BEGIN
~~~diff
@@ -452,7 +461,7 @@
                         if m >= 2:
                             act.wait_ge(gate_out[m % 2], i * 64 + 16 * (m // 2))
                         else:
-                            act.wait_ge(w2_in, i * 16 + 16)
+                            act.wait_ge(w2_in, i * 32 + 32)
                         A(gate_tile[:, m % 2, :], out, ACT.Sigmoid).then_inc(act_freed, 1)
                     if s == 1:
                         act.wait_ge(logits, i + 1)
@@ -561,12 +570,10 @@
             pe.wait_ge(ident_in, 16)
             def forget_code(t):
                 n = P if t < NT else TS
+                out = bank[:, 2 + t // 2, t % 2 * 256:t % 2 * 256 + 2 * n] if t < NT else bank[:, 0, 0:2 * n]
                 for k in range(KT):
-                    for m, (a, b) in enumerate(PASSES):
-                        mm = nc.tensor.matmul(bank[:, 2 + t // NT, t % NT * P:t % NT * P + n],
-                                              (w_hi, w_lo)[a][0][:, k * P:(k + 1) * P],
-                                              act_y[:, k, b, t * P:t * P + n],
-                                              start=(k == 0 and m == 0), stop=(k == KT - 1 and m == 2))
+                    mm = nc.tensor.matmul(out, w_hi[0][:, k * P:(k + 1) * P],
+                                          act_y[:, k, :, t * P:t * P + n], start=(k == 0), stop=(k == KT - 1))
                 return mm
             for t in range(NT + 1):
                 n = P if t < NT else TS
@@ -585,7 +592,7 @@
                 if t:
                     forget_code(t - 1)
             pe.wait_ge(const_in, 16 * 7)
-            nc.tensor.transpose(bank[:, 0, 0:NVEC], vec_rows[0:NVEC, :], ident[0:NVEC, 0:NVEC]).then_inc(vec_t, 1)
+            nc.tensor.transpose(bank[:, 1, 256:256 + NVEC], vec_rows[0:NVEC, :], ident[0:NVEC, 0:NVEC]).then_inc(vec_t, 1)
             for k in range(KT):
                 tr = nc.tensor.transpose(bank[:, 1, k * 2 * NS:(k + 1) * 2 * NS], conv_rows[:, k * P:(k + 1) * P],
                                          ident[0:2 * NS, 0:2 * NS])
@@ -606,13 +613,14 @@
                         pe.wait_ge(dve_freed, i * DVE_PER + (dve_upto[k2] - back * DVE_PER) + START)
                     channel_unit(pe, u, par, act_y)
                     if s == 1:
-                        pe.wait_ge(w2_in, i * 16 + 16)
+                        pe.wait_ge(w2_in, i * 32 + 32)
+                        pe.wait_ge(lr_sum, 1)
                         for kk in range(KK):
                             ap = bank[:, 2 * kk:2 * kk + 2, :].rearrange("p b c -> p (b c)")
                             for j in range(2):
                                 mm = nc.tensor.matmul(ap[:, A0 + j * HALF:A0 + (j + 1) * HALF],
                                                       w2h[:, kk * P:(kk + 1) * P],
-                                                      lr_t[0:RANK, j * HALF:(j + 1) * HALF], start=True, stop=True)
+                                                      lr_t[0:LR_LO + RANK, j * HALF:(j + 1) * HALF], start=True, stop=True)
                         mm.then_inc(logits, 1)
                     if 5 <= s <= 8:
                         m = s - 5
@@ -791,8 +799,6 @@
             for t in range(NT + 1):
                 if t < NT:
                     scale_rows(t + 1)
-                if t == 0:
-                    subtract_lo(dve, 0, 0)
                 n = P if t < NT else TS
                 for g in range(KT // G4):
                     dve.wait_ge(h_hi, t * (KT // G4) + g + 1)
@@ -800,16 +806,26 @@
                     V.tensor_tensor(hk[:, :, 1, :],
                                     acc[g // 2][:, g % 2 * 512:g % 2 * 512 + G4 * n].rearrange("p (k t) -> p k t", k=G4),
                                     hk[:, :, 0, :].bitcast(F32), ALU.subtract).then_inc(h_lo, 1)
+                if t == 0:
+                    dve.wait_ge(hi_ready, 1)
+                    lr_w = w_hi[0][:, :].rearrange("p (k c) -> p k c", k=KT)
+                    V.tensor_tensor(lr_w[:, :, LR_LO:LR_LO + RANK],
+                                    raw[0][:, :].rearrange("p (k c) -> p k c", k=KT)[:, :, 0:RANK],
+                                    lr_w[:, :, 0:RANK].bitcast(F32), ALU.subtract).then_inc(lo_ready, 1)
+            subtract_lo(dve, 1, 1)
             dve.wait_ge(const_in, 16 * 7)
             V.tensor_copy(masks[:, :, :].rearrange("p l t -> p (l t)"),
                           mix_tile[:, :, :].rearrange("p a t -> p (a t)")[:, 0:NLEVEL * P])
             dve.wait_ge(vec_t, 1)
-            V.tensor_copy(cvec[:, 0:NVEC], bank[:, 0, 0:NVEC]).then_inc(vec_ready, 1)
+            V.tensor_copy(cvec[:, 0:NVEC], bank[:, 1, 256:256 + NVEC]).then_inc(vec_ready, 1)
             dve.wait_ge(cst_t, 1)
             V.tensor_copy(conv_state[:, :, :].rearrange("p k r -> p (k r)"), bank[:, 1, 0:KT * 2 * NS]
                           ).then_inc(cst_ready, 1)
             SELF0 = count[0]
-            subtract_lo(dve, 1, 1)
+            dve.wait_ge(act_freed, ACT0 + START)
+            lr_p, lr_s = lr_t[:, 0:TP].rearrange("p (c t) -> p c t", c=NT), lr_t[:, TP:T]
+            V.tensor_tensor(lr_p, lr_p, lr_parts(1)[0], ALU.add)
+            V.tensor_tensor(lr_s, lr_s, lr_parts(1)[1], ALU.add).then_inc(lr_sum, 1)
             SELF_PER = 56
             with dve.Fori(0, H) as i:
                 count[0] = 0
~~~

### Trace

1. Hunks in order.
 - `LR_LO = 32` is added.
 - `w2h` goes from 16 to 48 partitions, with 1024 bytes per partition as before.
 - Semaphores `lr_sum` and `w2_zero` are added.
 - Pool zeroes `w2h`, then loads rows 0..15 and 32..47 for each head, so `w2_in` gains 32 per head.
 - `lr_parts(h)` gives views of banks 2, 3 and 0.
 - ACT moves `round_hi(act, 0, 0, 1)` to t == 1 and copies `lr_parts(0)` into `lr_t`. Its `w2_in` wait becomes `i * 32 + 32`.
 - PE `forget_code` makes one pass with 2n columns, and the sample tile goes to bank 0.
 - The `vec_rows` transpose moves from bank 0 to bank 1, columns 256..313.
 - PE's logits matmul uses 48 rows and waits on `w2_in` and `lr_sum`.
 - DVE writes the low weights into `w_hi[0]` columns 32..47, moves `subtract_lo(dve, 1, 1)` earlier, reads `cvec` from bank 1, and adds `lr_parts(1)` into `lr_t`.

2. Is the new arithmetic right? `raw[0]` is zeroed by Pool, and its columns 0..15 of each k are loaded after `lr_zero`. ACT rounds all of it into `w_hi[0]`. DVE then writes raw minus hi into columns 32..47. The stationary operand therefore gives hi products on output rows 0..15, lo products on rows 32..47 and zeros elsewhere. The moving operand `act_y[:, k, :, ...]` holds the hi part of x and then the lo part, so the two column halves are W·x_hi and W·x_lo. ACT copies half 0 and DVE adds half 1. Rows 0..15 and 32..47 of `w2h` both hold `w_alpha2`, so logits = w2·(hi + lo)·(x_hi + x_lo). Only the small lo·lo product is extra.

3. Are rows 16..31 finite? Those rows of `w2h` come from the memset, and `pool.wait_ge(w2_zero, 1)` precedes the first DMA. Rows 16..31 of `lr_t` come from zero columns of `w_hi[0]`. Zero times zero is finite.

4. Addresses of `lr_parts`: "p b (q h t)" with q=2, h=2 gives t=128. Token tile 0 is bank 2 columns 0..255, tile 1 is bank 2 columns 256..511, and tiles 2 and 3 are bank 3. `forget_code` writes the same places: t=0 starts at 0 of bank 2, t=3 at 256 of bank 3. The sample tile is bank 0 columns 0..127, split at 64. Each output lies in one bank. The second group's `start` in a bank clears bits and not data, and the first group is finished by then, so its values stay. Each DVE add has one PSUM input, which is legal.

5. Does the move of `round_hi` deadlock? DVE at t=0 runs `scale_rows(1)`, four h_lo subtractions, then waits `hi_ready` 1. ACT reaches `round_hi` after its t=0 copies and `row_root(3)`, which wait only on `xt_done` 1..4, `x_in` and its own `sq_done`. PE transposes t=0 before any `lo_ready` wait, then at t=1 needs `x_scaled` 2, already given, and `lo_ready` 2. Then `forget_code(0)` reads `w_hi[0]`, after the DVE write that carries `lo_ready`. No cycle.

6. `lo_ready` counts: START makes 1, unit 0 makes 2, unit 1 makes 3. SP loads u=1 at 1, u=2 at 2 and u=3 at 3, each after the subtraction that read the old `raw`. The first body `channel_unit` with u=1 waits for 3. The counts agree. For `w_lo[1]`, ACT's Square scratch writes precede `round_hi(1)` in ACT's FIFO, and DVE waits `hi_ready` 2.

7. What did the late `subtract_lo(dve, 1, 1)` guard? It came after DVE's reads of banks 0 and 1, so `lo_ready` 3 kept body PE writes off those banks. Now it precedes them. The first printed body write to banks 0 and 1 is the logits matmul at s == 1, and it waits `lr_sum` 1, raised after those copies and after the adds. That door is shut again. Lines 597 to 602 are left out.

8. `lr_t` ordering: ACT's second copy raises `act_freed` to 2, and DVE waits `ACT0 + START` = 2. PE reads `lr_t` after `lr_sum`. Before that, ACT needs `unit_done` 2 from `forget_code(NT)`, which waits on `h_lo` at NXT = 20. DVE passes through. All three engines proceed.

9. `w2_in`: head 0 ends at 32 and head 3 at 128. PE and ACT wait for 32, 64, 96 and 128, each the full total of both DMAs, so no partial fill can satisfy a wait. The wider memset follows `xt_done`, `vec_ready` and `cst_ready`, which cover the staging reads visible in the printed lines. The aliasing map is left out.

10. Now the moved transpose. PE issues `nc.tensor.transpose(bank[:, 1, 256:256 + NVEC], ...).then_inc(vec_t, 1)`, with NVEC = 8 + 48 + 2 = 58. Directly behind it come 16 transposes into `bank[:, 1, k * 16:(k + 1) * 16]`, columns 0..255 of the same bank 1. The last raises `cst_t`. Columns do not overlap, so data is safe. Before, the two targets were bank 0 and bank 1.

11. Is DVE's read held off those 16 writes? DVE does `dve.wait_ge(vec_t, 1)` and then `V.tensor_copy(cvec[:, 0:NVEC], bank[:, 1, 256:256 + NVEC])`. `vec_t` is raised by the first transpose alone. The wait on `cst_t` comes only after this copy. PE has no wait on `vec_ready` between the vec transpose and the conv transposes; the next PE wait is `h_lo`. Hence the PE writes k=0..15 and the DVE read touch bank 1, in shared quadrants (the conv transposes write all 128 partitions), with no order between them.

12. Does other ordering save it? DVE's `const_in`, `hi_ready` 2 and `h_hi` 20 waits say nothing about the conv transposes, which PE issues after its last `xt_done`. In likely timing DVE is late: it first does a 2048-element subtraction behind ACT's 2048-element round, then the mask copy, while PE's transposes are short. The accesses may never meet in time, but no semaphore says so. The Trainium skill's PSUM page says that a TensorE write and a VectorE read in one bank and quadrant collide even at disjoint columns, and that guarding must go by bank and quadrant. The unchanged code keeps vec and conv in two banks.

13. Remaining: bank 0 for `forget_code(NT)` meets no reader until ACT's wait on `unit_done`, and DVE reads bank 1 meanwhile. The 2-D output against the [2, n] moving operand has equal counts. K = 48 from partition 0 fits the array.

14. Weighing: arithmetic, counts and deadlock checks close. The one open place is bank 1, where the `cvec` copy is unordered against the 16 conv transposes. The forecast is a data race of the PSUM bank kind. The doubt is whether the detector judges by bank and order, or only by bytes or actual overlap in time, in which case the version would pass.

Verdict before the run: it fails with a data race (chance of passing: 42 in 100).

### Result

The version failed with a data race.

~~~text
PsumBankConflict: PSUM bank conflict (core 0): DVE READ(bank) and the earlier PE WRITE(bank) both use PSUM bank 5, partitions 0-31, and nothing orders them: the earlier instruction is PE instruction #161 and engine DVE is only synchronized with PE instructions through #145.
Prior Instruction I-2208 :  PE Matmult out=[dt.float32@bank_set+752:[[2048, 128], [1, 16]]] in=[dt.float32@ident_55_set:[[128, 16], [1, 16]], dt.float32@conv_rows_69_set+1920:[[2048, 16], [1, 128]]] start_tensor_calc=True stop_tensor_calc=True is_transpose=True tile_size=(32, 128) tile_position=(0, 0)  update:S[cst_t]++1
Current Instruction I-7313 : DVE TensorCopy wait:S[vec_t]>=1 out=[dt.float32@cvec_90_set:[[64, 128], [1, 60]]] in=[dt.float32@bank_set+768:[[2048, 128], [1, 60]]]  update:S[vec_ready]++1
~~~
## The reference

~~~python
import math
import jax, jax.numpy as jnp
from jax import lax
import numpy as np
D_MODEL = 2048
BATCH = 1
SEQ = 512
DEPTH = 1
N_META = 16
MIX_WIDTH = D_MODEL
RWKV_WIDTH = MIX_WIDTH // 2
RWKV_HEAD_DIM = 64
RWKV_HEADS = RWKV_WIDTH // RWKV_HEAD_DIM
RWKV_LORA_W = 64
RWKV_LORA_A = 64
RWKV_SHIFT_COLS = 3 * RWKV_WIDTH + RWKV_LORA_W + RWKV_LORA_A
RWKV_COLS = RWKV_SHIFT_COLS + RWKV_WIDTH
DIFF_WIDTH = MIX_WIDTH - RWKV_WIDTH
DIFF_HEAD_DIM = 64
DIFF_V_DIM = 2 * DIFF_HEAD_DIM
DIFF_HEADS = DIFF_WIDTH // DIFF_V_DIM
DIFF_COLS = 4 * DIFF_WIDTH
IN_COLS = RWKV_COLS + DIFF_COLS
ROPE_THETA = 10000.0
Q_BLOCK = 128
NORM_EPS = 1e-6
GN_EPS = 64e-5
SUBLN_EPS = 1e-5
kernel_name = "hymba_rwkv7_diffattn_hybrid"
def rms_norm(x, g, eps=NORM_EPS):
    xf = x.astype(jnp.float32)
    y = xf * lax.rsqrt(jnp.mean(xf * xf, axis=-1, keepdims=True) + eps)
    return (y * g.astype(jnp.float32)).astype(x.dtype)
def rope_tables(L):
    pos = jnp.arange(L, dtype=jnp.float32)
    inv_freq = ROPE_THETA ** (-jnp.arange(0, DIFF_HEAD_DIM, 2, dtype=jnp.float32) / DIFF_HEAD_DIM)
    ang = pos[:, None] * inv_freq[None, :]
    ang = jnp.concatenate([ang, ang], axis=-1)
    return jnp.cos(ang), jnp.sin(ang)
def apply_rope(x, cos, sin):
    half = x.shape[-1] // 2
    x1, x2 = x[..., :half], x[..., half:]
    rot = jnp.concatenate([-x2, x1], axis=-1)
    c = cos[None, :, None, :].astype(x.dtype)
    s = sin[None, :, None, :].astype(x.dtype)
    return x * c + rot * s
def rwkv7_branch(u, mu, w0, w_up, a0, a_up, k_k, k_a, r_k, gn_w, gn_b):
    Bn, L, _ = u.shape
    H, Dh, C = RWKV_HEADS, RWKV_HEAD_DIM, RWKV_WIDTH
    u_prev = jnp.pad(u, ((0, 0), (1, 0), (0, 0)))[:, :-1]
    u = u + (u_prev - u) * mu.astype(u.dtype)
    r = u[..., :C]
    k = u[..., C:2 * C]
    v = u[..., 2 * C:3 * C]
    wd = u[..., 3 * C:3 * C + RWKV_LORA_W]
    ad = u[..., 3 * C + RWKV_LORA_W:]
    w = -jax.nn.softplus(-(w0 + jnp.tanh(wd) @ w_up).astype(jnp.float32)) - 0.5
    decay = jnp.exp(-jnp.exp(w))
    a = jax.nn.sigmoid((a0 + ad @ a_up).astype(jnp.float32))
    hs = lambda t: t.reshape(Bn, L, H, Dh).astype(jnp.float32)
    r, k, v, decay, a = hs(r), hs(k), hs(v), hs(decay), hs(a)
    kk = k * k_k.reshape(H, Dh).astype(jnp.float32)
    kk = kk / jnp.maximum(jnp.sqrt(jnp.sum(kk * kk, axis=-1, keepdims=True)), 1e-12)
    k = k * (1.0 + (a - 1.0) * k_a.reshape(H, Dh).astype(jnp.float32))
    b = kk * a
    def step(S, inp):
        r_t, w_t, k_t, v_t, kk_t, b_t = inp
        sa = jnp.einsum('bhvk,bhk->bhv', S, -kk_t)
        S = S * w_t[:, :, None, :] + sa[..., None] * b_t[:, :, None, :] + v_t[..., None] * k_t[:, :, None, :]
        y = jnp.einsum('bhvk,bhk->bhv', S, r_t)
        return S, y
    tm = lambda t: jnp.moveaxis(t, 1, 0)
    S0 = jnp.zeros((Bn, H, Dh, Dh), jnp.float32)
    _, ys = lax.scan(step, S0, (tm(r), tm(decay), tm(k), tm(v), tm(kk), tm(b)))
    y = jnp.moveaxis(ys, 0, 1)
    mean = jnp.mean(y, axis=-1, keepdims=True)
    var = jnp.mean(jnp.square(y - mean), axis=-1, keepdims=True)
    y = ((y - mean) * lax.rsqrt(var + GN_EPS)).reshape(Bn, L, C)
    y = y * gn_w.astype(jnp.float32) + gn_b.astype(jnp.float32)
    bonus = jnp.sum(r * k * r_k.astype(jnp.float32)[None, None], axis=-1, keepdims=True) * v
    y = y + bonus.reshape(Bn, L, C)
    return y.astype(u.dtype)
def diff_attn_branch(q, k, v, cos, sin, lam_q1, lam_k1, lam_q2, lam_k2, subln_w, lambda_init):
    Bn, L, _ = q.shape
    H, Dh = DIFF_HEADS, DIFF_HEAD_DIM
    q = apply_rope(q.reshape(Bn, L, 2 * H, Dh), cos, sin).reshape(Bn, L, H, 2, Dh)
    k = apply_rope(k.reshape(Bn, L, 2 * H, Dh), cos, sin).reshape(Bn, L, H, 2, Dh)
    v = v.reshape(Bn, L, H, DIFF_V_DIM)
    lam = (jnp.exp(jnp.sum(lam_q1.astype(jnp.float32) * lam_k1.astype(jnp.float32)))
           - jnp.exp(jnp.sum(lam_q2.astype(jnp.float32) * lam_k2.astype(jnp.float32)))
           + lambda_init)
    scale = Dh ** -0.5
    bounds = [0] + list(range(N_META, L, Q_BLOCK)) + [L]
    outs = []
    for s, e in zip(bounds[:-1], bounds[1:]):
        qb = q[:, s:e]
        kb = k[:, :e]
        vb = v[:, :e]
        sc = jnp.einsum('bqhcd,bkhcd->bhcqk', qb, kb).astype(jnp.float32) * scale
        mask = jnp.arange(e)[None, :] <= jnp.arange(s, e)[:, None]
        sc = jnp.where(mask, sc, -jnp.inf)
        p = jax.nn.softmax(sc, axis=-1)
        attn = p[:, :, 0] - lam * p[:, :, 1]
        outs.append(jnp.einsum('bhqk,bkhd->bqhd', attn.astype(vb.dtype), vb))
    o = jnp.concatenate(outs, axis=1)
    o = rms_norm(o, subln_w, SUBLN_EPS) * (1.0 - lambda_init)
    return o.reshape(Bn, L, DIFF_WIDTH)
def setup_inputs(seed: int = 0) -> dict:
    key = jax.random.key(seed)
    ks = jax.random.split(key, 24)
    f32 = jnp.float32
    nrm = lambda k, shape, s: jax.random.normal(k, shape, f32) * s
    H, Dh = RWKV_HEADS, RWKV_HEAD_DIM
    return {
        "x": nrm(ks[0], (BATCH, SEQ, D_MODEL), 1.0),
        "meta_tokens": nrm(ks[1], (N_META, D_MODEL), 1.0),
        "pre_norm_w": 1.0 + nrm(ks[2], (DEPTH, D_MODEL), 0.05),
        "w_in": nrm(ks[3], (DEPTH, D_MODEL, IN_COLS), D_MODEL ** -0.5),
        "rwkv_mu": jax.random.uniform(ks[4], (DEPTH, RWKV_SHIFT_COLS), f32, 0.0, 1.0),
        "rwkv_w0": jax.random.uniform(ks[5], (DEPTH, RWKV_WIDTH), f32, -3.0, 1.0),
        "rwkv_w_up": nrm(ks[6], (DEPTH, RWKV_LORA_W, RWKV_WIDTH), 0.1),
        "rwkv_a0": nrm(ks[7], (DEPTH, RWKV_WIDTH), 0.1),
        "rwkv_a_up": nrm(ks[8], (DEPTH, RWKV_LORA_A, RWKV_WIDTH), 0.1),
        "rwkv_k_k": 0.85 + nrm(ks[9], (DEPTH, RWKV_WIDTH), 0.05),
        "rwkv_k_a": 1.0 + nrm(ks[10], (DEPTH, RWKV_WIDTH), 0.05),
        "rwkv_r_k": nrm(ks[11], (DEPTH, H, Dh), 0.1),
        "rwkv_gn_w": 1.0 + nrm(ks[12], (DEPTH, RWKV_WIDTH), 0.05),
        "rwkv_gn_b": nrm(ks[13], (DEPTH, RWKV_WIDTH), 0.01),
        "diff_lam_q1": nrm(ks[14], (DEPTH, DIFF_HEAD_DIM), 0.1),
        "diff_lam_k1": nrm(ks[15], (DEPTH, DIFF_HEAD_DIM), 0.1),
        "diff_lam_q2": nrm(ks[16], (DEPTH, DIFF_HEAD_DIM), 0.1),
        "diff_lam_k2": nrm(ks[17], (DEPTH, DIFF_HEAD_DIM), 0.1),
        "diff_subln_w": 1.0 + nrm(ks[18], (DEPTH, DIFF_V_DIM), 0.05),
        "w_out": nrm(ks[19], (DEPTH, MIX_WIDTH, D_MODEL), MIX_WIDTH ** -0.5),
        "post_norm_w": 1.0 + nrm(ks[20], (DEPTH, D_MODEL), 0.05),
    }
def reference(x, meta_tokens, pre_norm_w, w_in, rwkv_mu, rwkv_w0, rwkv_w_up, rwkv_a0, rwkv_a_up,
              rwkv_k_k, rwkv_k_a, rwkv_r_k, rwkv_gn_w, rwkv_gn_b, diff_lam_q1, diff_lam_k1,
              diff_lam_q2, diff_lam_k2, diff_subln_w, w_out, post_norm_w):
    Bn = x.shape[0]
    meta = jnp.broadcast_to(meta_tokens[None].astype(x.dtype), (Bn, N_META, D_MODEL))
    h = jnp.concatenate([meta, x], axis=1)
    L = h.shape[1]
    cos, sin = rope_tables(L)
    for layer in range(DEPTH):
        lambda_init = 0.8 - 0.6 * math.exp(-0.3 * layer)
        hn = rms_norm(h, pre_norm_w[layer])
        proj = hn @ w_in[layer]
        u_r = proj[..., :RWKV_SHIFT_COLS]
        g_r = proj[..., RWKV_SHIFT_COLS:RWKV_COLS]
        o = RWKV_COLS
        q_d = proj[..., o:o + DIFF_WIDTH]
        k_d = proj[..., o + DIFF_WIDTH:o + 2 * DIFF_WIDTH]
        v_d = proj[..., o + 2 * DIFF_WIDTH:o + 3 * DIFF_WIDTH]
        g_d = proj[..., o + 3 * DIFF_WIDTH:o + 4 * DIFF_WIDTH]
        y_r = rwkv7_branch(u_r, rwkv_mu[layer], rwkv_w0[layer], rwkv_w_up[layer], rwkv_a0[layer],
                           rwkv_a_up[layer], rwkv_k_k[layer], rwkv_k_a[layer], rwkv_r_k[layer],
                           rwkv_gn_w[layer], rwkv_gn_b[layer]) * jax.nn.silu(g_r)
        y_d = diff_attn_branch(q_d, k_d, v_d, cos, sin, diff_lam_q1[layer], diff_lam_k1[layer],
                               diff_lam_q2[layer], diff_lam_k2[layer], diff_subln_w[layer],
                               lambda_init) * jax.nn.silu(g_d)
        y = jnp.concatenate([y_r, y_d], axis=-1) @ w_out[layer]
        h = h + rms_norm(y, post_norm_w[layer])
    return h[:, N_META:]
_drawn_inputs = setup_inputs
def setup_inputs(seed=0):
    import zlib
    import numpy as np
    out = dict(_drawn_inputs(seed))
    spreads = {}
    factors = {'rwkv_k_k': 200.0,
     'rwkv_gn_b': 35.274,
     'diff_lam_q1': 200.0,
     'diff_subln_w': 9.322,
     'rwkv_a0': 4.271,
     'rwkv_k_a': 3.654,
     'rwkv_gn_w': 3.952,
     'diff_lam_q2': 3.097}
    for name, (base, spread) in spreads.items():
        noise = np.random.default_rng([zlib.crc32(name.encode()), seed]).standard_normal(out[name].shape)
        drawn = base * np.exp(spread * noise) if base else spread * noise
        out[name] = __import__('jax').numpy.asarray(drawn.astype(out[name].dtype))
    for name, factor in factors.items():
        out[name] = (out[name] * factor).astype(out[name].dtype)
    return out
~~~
END
### What the task requires
Provide the number of lines in the data above that contain the string "gives", and nothing else.

### Output of the task
3